#### What to produce
What you write should be an exact copy of the material, from its first line through the line containing "for name, (base, spread)".

#### Input material
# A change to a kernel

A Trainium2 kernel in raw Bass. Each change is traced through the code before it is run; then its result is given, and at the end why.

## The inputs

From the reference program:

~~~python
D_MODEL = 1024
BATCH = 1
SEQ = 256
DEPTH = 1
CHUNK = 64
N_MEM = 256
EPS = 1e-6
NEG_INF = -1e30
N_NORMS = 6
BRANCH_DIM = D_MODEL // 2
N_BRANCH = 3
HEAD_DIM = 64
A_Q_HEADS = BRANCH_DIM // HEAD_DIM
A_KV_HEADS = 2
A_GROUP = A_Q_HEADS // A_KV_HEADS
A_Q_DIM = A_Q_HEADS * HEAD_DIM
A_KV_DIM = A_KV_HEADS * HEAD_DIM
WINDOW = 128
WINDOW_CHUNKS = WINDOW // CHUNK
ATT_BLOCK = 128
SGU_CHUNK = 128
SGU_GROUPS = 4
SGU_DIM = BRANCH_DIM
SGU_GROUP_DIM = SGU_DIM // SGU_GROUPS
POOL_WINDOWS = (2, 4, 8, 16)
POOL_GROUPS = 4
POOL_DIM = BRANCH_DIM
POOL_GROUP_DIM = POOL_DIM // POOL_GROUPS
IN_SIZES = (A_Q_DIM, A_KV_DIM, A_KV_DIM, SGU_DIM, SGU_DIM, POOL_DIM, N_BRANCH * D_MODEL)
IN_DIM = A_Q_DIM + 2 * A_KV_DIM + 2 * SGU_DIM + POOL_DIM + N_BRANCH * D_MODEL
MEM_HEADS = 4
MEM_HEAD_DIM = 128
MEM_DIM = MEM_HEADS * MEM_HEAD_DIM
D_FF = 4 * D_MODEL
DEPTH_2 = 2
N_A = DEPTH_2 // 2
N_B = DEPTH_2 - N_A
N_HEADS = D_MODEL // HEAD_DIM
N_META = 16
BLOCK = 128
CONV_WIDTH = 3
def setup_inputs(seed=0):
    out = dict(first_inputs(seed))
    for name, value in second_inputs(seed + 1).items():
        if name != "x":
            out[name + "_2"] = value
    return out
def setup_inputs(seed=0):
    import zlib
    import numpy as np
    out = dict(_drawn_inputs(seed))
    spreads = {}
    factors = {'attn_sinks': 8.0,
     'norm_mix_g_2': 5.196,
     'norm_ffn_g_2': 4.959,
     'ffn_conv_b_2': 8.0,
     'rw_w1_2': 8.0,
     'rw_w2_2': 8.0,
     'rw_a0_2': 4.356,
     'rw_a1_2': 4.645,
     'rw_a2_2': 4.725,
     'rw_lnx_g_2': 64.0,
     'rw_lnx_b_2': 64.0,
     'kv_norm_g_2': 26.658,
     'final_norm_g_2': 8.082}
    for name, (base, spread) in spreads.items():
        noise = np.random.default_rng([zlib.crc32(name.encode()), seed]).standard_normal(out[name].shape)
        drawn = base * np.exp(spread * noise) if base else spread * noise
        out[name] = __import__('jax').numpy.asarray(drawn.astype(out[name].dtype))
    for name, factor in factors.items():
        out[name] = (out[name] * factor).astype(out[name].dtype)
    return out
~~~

#### Result for this task
# A change to a kernel

A Trainium2 kernel in raw Bass. Each change is traced through the code before it is run; then its result is given, and at the end why.

## The inputs

From the reference program:

~~~python
D_MODEL = 1024
BATCH = 1
SEQ = 256
DEPTH = 1
CHUNK = 64
N_MEM = 256
EPS = 1e-6
NEG_INF = -1e30
N_NORMS = 6
BRANCH_DIM = D_MODEL // 2
N_BRANCH = 3
HEAD_DIM = 64
A_Q_HEADS = BRANCH_DIM // HEAD_DIM
A_KV_HEADS = 2
A_GROUP = A_Q_HEADS // A_KV_HEADS
A_Q_DIM = A_Q_HEADS * HEAD_DIM
A_KV_DIM = A_KV_HEADS * HEAD_DIM
WINDOW = 128
WINDOW_CHUNKS = WINDOW // CHUNK
ATT_BLOCK = 128
SGU_CHUNK = 128
SGU_GROUPS = 4
SGU_DIM = BRANCH_DIM
SGU_GROUP_DIM = SGU_DIM // SGU_GROUPS
POOL_WINDOWS = (2, 4, 8, 16)
POOL_GROUPS = 4
POOL_DIM = BRANCH_DIM
POOL_GROUP_DIM = POOL_DIM // POOL_GROUPS
IN_SIZES = (A_Q_DIM, A_KV_DIM, A_KV_DIM, SGU_DIM, SGU_DIM, POOL_DIM, N_BRANCH * D_MODEL)
IN_DIM = A_Q_DIM + 2 * A_KV_DIM + 2 * SGU_DIM + POOL_DIM + N_BRANCH * D_MODEL
MEM_HEADS = 4
MEM_HEAD_DIM = 128
MEM_DIM = MEM_HEADS * MEM_HEAD_DIM
D_FF = 4 * D_MODEL
DEPTH_2 = 2
N_A = DEPTH_2 // 2
N_B = DEPTH_2 - N_A
N_HEADS = D_MODEL // HEAD_DIM
N_META = 16
BLOCK = 128
CONV_WIDTH = 3
def setup_inputs(seed=0):
    out = dict(first_inputs(seed))
    for name, value in second_inputs(seed + 1).items():
        if name != "x":
            out[name + "_2"] = value
    return out
def setup_inputs(seed=0):
    import zlib
    import numpy as np
    out = dict(_drawn_inputs(seed))
    spreads = {}
    factors = {'attn_sinks': 8.0,
     'norm_mix_g_2': 5.196,
     'norm_ffn_g_2': 4.959,
     'ffn_conv_b_2': 8.0,
     'rw_w1_2': 8.0,
     'rw_w2_2': 8.0,
     'rw_a0_2': 4.356,
     'rw_a1_2': 4.645,
     'rw_a2_2': 4.725,
     'rw_lnx_g_2': 64.0,
     'rw_lnx_b_2': 64.0,
     'kv_norm_g_2': 26.658,
     'final_norm_g_2': 8.082}
    for name, (base, spread) in spreads.items():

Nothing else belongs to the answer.